* [Exercise aim] State, as a single number, how many lines in the data below contain "first".

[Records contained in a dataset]
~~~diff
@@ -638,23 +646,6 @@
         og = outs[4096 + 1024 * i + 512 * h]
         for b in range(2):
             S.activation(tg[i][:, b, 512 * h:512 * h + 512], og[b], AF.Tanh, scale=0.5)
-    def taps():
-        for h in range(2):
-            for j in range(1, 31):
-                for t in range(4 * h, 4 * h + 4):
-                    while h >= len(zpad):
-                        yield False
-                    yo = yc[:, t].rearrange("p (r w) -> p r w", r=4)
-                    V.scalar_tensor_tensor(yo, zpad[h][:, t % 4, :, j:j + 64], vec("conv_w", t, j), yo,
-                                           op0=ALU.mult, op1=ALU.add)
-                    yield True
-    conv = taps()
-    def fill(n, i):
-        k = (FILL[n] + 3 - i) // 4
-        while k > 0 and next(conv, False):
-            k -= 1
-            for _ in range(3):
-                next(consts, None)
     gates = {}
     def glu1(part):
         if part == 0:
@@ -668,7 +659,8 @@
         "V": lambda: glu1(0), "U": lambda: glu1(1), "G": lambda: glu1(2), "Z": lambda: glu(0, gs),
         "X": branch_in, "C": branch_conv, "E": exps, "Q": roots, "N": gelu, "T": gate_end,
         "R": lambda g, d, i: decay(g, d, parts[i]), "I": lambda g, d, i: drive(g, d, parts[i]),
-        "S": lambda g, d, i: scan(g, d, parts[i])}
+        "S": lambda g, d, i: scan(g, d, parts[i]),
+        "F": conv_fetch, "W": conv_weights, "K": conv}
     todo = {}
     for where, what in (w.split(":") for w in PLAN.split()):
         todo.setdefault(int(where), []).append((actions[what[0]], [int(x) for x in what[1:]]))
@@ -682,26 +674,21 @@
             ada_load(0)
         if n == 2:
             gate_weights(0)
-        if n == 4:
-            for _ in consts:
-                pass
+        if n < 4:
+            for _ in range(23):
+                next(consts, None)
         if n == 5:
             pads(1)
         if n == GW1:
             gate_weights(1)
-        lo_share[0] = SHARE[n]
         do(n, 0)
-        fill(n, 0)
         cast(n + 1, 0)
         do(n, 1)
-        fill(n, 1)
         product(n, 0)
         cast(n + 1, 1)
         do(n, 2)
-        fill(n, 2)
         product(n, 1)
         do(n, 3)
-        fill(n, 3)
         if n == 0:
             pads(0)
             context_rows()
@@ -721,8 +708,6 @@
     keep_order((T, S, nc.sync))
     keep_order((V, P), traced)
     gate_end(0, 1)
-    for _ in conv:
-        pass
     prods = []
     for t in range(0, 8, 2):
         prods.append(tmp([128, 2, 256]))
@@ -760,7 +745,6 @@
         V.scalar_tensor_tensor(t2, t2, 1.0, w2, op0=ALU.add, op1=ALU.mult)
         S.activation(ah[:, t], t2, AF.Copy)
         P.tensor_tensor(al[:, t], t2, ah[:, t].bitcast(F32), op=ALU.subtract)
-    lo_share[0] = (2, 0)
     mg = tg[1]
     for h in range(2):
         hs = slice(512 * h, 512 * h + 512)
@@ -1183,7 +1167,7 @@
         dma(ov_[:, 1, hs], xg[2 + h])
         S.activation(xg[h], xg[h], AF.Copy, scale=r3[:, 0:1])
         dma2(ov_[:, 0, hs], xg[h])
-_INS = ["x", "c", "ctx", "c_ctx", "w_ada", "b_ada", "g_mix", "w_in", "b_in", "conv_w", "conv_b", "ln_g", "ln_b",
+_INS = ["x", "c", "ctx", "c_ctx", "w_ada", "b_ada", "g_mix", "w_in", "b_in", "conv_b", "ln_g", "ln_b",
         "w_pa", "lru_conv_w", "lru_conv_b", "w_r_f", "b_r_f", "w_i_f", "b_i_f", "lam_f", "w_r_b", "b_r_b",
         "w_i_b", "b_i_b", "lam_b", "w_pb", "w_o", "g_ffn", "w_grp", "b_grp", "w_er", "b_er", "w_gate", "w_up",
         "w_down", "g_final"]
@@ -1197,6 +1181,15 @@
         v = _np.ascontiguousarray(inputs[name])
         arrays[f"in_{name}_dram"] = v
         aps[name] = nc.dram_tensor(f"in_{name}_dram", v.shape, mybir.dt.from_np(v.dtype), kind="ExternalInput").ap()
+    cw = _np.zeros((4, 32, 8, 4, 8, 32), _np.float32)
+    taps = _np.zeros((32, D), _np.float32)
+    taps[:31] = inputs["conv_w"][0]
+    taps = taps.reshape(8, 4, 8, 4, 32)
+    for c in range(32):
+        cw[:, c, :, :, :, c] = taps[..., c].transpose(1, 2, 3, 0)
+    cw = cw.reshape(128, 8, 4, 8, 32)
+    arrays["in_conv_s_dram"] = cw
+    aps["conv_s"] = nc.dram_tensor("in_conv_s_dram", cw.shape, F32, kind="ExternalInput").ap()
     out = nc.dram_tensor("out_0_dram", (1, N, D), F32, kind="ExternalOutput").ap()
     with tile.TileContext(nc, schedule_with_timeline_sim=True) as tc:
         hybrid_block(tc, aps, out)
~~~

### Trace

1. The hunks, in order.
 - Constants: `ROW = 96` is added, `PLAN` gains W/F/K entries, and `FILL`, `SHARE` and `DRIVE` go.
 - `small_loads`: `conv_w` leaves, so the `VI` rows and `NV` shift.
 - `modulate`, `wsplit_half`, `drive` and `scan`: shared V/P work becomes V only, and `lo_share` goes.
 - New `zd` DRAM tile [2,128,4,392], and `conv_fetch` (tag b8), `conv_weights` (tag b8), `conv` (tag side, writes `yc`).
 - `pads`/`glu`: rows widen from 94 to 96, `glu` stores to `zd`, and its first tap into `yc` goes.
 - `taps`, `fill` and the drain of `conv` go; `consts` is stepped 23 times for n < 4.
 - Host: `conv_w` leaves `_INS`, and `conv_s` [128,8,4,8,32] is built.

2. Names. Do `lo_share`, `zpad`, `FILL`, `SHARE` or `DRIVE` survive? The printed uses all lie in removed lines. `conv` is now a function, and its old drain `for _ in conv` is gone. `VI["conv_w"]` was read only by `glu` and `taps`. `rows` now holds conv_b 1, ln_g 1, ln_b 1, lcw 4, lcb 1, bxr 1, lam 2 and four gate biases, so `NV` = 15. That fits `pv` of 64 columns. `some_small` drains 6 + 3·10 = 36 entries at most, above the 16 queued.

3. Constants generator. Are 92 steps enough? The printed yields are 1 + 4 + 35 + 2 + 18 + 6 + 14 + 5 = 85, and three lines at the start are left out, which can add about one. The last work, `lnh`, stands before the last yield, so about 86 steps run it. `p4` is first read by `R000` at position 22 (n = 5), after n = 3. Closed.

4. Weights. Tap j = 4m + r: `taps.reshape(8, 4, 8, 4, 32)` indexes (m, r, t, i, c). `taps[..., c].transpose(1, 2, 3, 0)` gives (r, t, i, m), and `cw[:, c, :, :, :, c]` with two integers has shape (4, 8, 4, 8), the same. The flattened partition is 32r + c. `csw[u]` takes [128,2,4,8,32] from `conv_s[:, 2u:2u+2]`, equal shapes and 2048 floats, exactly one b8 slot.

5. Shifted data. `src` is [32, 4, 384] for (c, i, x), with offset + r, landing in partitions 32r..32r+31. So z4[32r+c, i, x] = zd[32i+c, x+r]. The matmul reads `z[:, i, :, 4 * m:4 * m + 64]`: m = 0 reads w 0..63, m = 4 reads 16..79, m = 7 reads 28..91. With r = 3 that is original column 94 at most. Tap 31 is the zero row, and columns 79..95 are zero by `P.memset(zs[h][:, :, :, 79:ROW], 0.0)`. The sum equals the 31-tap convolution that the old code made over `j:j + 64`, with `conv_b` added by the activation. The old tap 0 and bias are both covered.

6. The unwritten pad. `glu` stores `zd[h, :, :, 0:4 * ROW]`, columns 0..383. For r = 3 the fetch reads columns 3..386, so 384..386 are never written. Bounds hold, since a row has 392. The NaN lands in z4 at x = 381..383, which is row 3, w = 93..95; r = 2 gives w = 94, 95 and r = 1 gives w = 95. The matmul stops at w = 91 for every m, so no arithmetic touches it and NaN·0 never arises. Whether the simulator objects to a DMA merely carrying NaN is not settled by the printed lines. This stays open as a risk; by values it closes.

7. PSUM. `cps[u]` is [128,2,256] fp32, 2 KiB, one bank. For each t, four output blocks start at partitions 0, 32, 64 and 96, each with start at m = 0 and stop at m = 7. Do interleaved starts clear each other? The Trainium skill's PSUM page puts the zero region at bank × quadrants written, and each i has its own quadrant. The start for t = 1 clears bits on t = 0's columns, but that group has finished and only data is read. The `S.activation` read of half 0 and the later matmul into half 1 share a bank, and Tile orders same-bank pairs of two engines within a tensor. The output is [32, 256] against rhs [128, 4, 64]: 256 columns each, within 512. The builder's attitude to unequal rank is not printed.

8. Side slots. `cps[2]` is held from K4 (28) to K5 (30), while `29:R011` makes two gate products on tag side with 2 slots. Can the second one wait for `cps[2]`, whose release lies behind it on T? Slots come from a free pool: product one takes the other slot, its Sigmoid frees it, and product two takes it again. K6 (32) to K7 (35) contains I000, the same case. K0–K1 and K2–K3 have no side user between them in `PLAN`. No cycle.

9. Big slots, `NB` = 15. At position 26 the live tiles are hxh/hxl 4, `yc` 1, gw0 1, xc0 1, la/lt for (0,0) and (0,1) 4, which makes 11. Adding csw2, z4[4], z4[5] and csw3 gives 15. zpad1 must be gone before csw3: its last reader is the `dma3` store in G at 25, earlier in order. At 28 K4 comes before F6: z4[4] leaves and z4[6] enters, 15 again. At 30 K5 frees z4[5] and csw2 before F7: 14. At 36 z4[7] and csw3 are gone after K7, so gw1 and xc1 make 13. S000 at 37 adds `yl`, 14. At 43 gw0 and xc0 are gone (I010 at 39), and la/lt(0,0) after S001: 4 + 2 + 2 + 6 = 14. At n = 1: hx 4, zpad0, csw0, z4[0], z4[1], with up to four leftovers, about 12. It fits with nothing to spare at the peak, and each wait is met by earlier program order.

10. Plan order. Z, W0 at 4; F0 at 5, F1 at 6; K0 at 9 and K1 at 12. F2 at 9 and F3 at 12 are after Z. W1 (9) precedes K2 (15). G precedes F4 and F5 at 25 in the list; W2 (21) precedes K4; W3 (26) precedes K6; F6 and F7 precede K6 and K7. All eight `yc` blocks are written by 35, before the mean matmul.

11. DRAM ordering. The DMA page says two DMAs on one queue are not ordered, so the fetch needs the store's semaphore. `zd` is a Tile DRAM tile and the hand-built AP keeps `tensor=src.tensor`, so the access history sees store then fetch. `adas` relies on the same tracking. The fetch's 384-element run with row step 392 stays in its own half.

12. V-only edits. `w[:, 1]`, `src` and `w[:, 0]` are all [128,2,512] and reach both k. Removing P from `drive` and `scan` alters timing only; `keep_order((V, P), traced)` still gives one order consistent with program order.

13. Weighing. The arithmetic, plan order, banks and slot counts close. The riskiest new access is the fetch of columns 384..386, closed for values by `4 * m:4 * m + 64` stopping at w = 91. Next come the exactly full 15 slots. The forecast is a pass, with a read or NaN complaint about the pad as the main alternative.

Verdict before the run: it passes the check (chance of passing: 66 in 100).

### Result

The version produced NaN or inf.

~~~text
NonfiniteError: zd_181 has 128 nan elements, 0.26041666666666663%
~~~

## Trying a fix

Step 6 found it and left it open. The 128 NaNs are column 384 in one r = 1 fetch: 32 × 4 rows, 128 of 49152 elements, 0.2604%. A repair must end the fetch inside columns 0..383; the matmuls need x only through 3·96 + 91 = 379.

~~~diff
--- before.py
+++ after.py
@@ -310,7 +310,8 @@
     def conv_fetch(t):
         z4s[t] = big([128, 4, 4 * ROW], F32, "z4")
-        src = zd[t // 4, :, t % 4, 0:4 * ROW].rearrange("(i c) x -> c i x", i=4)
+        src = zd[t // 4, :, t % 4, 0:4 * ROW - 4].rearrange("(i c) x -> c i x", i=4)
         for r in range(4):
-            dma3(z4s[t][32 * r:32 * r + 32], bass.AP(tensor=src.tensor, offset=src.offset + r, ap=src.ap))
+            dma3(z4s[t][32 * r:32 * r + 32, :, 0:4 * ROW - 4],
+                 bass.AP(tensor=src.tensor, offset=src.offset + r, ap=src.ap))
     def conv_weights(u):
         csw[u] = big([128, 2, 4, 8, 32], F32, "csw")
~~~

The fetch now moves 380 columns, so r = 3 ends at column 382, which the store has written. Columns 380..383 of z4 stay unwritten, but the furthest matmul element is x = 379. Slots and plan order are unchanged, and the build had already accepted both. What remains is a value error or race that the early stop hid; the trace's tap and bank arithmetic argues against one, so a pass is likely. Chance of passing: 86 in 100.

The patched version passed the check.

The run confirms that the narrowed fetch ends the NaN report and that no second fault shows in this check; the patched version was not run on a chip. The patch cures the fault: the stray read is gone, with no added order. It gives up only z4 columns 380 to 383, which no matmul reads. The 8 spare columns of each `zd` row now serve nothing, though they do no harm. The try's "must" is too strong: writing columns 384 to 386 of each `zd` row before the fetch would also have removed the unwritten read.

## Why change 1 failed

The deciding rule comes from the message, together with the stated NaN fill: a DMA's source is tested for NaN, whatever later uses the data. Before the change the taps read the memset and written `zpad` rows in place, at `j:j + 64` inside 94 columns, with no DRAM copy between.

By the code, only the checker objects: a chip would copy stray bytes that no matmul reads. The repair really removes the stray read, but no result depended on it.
--
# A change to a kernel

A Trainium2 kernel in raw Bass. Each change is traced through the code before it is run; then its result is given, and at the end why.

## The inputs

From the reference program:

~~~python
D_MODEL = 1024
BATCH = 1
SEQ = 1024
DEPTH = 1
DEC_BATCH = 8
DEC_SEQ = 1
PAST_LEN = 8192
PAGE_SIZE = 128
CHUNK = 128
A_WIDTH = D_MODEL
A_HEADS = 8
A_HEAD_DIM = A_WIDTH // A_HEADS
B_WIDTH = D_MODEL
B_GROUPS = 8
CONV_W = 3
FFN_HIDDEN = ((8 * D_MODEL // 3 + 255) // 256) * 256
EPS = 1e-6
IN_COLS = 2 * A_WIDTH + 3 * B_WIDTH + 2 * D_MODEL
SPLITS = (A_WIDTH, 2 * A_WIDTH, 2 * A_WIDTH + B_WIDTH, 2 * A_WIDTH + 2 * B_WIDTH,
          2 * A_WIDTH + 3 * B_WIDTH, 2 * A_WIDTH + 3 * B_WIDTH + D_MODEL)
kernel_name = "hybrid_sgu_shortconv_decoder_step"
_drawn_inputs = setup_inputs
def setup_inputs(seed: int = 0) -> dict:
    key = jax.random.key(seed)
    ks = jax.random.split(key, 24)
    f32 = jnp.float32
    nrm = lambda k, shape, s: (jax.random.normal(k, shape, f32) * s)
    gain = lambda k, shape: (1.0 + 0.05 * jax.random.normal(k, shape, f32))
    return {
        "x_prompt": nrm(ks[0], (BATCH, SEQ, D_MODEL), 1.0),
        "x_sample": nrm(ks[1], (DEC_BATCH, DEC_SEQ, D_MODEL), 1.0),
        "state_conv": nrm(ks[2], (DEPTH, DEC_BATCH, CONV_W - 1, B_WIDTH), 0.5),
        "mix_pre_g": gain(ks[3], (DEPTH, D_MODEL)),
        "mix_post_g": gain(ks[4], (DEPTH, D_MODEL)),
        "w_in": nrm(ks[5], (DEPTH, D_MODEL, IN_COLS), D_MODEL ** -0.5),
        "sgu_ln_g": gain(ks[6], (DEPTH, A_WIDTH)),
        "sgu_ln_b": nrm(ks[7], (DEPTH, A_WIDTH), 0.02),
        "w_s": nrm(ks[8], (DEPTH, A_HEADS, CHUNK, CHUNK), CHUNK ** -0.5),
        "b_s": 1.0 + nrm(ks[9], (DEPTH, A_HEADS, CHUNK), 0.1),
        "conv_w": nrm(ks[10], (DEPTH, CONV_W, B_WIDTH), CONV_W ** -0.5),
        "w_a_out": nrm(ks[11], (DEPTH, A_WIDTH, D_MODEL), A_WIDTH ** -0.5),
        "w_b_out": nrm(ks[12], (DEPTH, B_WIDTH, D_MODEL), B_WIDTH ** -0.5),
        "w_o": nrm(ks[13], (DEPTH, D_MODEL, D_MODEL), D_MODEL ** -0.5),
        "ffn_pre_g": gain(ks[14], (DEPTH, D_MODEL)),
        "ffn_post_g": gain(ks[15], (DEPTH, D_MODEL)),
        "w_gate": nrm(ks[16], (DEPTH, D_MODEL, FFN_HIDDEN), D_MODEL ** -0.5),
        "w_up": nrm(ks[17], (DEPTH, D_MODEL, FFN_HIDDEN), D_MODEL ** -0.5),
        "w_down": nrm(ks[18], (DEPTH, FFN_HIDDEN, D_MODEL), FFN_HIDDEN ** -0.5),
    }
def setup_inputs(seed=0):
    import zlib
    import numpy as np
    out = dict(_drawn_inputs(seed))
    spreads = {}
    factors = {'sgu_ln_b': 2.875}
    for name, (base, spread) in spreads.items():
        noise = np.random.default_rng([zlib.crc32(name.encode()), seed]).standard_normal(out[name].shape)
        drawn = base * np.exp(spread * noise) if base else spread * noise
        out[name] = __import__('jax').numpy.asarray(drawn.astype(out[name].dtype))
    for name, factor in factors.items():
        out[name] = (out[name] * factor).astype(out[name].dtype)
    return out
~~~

* [Written solution] 2